**Task instructions**
Copy out all lines of the listing below that hold "gateT".

BEGIN Study material

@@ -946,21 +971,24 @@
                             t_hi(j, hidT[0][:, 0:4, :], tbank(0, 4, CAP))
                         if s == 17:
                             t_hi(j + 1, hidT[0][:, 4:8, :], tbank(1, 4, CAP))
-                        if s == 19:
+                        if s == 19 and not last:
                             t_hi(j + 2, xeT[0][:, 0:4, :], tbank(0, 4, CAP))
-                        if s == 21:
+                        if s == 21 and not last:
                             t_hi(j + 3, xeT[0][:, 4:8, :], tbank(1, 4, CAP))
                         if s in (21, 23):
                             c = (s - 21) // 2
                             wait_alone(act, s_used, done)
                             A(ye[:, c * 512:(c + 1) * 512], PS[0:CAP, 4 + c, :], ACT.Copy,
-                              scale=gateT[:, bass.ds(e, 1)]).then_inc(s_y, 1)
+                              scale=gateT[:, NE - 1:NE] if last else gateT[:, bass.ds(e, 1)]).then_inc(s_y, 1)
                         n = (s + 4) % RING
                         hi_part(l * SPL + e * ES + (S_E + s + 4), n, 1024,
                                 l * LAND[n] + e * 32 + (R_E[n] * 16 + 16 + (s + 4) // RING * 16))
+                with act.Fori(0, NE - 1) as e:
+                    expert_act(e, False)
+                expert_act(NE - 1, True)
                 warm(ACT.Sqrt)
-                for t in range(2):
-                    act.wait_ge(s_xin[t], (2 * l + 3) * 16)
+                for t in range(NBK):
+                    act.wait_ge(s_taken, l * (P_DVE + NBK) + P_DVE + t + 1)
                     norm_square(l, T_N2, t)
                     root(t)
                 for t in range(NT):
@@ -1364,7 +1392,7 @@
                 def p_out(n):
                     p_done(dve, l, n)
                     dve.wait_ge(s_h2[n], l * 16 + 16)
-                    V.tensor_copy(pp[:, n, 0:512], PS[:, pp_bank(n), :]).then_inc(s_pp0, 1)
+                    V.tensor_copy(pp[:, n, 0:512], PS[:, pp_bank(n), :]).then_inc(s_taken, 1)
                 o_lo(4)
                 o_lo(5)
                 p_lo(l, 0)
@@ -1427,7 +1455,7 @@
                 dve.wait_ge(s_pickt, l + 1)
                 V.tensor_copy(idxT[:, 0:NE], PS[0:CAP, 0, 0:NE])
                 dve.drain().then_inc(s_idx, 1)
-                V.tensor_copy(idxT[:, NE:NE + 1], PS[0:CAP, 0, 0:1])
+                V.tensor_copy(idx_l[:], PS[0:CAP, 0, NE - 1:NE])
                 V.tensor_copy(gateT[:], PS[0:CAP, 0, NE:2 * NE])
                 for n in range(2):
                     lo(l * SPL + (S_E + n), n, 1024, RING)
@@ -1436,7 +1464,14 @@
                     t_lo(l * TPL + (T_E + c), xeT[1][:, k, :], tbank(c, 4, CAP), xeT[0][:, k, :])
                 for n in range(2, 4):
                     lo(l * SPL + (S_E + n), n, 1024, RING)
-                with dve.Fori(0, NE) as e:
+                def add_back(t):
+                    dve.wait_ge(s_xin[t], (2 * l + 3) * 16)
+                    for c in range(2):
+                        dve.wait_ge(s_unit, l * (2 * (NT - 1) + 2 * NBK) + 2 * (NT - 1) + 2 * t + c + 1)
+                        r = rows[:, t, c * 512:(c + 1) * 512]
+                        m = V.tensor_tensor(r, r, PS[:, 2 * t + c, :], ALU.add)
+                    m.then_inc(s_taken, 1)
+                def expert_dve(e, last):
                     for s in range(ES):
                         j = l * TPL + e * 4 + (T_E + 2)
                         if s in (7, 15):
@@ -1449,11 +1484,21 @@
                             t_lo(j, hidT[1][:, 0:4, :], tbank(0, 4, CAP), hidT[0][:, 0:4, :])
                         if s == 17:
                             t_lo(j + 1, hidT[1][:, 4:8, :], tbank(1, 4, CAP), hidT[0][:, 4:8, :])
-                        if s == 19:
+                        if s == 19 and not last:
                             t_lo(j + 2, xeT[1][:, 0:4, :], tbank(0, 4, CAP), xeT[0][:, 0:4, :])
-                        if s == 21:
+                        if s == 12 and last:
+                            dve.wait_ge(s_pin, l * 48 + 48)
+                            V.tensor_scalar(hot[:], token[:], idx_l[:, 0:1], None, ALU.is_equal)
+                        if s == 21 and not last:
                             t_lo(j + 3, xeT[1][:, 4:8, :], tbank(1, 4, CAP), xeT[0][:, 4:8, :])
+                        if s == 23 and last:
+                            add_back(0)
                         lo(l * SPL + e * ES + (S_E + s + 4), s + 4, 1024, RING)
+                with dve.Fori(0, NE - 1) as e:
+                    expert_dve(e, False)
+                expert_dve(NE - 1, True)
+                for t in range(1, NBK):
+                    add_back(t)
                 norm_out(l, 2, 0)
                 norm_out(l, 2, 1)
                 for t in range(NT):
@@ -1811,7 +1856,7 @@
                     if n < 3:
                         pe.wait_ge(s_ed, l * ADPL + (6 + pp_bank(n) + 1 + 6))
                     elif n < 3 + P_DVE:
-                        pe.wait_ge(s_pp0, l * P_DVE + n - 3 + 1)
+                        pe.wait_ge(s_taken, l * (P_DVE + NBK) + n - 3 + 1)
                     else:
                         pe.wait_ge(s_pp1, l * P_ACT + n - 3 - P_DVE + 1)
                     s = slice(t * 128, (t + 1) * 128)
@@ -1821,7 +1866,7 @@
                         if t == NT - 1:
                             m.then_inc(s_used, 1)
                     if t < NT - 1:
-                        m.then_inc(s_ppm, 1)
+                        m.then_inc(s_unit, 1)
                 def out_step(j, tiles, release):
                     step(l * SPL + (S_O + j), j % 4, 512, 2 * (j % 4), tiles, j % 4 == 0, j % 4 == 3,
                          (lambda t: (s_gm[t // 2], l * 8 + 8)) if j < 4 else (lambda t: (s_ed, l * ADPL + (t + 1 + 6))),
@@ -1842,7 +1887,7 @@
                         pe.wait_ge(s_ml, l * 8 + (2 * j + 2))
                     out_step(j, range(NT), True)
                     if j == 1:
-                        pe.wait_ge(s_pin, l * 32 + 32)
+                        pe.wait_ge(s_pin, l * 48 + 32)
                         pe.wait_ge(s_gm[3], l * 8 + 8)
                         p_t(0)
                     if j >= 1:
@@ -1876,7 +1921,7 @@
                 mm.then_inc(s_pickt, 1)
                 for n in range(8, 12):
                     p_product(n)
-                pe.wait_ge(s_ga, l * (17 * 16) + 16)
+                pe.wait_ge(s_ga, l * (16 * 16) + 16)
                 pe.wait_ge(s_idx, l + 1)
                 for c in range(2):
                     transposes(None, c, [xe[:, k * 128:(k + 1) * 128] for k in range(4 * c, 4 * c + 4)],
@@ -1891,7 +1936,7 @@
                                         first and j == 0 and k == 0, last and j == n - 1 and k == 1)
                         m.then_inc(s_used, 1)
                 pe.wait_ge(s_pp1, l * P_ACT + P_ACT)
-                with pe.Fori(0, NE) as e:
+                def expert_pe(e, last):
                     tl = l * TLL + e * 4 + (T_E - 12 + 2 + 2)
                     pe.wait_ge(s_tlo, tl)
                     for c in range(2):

END Study material

**Exercise solution**
-                              scale=gateT[:, bass.ds(e, 1)]).then_inc(s_y, 1)
+                              scale=gateT[:, NE - 1:NE] if last else gateT[:, bass.ds(e, 1)]).then_inc(s_y, 1)
                 V.tensor_copy(gateT[:], PS[0:CAP, 0, NE:2 * NE])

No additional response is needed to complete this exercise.